What you have to do:
Write out the data again in full, keeping every character the same.

◆ ◆ ◆ ◆

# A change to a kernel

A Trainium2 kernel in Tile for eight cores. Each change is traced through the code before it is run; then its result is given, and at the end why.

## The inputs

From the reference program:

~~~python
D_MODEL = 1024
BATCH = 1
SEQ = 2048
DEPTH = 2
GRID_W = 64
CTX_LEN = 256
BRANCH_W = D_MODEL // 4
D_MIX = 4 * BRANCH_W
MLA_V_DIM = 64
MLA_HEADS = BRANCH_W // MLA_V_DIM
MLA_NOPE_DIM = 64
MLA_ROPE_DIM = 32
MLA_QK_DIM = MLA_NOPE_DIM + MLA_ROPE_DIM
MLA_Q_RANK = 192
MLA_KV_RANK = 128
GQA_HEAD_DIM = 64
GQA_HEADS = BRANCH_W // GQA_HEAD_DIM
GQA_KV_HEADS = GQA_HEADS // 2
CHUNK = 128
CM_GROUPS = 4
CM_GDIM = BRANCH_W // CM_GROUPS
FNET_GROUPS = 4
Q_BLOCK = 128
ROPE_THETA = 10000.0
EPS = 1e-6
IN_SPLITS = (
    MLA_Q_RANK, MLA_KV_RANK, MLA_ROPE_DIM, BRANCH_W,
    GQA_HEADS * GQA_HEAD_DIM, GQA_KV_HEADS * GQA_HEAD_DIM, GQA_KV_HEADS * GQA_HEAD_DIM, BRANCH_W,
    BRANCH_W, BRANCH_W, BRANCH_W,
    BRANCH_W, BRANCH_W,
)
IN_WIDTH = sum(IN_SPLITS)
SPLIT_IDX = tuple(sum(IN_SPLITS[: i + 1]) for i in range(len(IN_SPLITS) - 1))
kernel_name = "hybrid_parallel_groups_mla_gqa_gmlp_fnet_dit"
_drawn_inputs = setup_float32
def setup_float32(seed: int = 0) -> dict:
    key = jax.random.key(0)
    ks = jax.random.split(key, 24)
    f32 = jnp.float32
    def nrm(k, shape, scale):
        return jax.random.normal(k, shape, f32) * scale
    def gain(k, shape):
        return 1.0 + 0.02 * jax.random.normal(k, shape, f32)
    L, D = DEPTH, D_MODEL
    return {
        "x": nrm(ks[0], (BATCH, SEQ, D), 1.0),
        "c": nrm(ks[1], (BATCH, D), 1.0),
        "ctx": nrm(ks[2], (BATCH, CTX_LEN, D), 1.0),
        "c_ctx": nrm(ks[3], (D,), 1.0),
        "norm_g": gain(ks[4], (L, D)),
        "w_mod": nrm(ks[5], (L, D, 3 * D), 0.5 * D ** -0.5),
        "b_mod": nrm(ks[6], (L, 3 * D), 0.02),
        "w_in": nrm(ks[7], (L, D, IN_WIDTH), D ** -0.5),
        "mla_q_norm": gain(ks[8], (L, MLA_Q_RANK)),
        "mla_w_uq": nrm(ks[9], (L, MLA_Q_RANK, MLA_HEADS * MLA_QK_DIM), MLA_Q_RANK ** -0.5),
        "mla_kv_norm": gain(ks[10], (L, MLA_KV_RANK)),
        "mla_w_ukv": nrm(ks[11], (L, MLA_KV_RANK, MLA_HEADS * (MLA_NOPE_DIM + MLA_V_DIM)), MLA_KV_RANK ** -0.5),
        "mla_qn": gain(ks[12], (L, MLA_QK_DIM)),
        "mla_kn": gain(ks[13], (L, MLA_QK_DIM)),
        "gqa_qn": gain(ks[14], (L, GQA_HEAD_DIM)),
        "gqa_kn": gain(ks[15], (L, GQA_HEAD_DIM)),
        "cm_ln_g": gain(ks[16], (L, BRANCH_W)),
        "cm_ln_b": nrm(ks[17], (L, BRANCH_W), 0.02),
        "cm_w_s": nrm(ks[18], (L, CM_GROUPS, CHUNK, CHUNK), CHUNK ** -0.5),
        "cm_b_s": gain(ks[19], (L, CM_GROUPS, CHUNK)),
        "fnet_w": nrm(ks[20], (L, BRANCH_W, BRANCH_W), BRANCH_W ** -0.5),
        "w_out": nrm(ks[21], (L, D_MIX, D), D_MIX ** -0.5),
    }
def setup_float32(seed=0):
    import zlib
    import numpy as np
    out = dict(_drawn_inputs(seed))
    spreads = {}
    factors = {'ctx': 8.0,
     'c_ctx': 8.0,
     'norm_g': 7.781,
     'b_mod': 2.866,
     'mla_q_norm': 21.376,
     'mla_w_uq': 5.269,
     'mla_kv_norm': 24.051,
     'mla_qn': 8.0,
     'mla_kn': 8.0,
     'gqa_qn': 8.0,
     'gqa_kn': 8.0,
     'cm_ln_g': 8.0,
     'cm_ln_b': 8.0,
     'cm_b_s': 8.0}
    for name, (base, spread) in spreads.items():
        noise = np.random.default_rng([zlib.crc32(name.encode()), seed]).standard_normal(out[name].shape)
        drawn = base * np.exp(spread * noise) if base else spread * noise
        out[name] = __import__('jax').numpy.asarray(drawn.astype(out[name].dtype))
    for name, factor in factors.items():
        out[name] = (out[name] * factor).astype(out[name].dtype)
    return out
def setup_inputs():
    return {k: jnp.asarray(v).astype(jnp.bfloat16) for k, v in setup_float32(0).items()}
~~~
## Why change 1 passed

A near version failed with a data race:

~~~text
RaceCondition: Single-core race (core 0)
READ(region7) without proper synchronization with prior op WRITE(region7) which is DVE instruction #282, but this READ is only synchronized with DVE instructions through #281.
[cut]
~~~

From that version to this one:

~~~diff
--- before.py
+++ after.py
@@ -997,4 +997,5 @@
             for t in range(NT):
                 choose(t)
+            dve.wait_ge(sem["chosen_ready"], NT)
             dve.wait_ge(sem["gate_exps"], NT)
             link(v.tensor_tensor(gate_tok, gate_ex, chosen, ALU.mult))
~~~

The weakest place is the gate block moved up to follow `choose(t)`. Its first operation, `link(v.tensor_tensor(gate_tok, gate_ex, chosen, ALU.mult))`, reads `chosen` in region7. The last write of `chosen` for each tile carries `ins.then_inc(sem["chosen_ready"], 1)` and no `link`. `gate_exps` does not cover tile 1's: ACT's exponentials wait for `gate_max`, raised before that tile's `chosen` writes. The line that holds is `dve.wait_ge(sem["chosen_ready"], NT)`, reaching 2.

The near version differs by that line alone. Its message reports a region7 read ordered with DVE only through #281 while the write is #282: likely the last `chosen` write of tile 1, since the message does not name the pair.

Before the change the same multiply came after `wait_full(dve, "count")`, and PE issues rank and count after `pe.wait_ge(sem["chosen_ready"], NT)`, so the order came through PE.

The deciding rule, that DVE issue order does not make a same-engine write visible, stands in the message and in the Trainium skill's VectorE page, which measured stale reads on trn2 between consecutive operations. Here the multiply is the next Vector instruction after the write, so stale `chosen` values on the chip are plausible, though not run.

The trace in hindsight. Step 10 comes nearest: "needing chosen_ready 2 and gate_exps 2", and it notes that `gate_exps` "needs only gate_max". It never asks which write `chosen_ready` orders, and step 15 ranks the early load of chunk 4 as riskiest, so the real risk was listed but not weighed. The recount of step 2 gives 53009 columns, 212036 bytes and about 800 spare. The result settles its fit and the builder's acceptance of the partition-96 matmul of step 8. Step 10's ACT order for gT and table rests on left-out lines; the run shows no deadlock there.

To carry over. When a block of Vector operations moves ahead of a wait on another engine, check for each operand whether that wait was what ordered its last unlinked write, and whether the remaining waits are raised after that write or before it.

◆ ◆ ◆ ◆

Answer to this exercise:
# A change to a kernel

A Trainium2 kernel in Tile for eight cores. Each change is traced through the code before it is run; then its result is given, and at the end why.

## The inputs

From the reference program:

~~~python
D_MODEL = 1024
BATCH = 1
SEQ = 2048
DEPTH = 2
GRID_W = 64
CTX_LEN = 256
BRANCH_W = D_MODEL // 4
D_MIX = 4 * BRANCH_W
MLA_V_DIM = 64
MLA_HEADS = BRANCH_W // MLA_V_DIM
MLA_NOPE_DIM = 64
MLA_ROPE_DIM = 32
MLA_QK_DIM = MLA_NOPE_DIM + MLA_ROPE_DIM
MLA_Q_RANK = 192
MLA_KV_RANK = 128
GQA_HEAD_DIM = 64
GQA_HEADS = BRANCH_W // GQA_HEAD_DIM
GQA_KV_HEADS = GQA_HEADS // 2
CHUNK = 128
CM_GROUPS = 4
CM_GDIM = BRANCH_W // CM_GROUPS
FNET_GROUPS = 4
Q_BLOCK = 128
ROPE_THETA = 10000.0
EPS = 1e-6
IN_SPLITS = (
    MLA_Q_RANK, MLA_KV_RANK, MLA_ROPE_DIM, BRANCH_W,
    GQA_HEADS * GQA_HEAD_DIM, GQA_KV_HEADS * GQA_HEAD_DIM, GQA_KV_HEADS * GQA_HEAD_DIM, BRANCH_W,
    BRANCH_W, BRANCH_W, BRANCH_W,
    BRANCH_W, BRANCH_W,
)
IN_WIDTH = sum(IN_SPLITS)
SPLIT_IDX = tuple(sum(IN_SPLITS[: i + 1]) for i in range(len(IN_SPLITS) - 1))
kernel_name = "hybrid_parallel_groups_mla_gqa_gmlp_fnet_dit"
_drawn_inputs = setup_float32
def setup_float32(seed: int = 0) -> dict:
    key = jax.random.key(0)
    ks = jax.random.split(key, 24)
    f32 = jnp.float32
    def nrm(k, shape, scale):
        return jax.random.normal(k, shape, f32) * scale
    def gain(k, shape):
        return 1.0 + 0.02 * jax.random.normal(k, shape, f32)
    L, D = DEPTH, D_MODEL
    return {
        "x": nrm(ks[0], (BATCH, SEQ, D), 1.0),
        "c": nrm(ks[1], (BATCH, D), 1.0),
        "ctx": nrm(ks[2], (BATCH, CTX_LEN, D), 1.0),
        "c_ctx": nrm(ks[3], (D,), 1.0),
        "norm_g": gain(ks[4], (L, D)),
        "w_mod": nrm(ks[5], (L, D, 3 * D), 0.5 * D ** -0.5),
        "b_mod": nrm(ks[6], (L, 3 * D), 0.02),
        "w_in": nrm(ks[7], (L, D, IN_WIDTH), D ** -0.5),
        "mla_q_norm": gain(ks[8], (L, MLA_Q_RANK)),
        "mla_w_uq": nrm(ks[9], (L, MLA_Q_RANK, MLA_HEADS * MLA_QK_DIM), MLA_Q_RANK ** -0.5),
        "mla_kv_norm": gain(ks[10], (L, MLA_KV_RANK)),
        "mla_w_ukv": nrm(ks[11], (L, MLA_KV_RANK, MLA_HEADS * (MLA_NOPE_DIM + MLA_V_DIM)), MLA_KV_RANK ** -0.5),
        "mla_qn": gain(ks[12], (L, MLA_QK_DIM)),
        "mla_kn": gain(ks[13], (L, MLA_QK_DIM)),
        "gqa_qn": gain(ks[14], (L, GQA_HEAD_DIM)),
        "gqa_kn": gain(ks[15], (L, GQA_HEAD_DIM)),
        "cm_ln_g": gain(ks[16], (L, BRANCH_W)),
        "cm_ln_b": nrm(ks[17], (L, BRANCH_W), 0.02),
        "cm_w_s": nrm(ks[18], (L, CM_GROUPS, CHUNK, CHUNK), CHUNK ** -0.5),
        "cm_b_s": gain(ks[19], (L, CM_GROUPS, CHUNK)),
        "fnet_w": nrm(ks[20], (L, BRANCH_W, BRANCH_W), BRANCH_W ** -0.5),
        "w_out": nrm(ks[21], (L, D_MIX, D), D_MIX ** -0.5),
    }
def setup_float32(seed=0):
    import zlib
    import numpy as np
    out = dict(_drawn_inputs(seed))
    spreads = {}
    factors = {'ctx': 8.0,
     'c_ctx': 8.0,
     'norm_g': 7.781,
     'b_mod': 2.866,
     'mla_q_norm': 21.376,
     'mla_w_uq': 5.269,
     'mla_kv_norm': 24.051,
     'mla_qn': 8.0,
     'mla_kn': 8.0,
     'gqa_qn': 8.0,
     'gqa_kn': 8.0,
     'cm_ln_g': 8.0,
     'cm_ln_b': 8.0,
     'cm_b_s': 8.0}
    for name, (base, spread) in spreads.items():
        noise = np.random.default_rng([zlib.crc32(name.encode()), seed]).standard_normal(out[name].shape)
        drawn = base * np.exp(spread * noise) if base else spread * noise
        out[name] = __import__('jax').numpy.asarray(drawn.astype(out[name].dtype))
    for name, factor in factors.items():
        out[name] = (out[name] * factor).astype(out[name].dtype)
    return out
def setup_inputs():
    return {k: jnp.asarray(v).astype(jnp.bfloat16) for k, v in setup_float32(0).items()}
~~~
## Why change 1 passed

A near version failed with a data race:

~~~text
RaceCondition: Single-core race (core 0)
READ(region7) without proper synchronization with prior op WRITE(region7) which is DVE instruction #282, but this READ is only synchronized with DVE instructions through #281.
[cut]
~~~

From that version to this one:

~~~diff
--- before.py
+++ after.py
@@ -997,4 +997,5 @@
             for t in range(NT):
                 choose(t)
+            dve.wait_ge(sem["chosen_ready"], NT)
             dve.wait_ge(sem["gate_exps"], NT)
             link(v.tensor_tensor(gate_tok, gate_ex, chosen, ALU.mult))
~~~

The weakest place is the gate block moved up to follow `choose(t)`. Its first operation, `link(v.tensor_tensor(gate_tok, gate_ex, chosen, ALU.mult))`, reads `chosen` in region7. The last write of `chosen` for each tile carries `ins.then_inc(sem["chosen_ready"], 1)` and no `link`. `gate_exps` does not cover tile 1's: ACT's exponentials wait for `gate_max`, raised before that tile's `chosen` writes. The line that holds is `dve.wait_ge(sem["chosen_ready"], NT)`, reaching 2.

The near version differs by that line alone. Its message reports a region7 read ordered with DVE only through #281 while the write is #282: likely the last `chosen` write of tile 1, since the message does not name the pair.

Before the change the same multiply came after `wait_full(dve, "count")`, and PE issues rank and count after `pe.wait_ge(sem["chosen_ready"], NT)`, so the order came through PE.

The deciding rule, that DVE issue order does not make a same-engine write visible, stands in the message and in the Trainium skill's VectorE page, which measured stale reads on trn2 between consecutive operations. Here the multiply is the next Vector instruction after the write, so stale `chosen` values on the chip are plausible, though not run.

The trace in hindsight. Step 10 comes nearest: "needing chosen_ready 2 and gate_exps 2", and it notes that `gate_exps` "needs only gate_max". It never asks which write `chosen_ready` orders, and step 15 ranks the early load of chunk 4 as riskiest, so the real risk was listed but not weighed. The recount of step 2 gives 53009 columns, 212036 bytes and about 800 spare. The result settles its fit and the builder's acceptance of the partition-96 matmul of step 8. Step 10's ACT order for gT and table rests on left-out lines; the run shows no deadlock there.

To carry over. When a block of Vector operations moves ahead of a wait on another engine, check for each operand whether that wait was what ordered its last unlinked write, and whether the remaining waits are raised after that write or before it.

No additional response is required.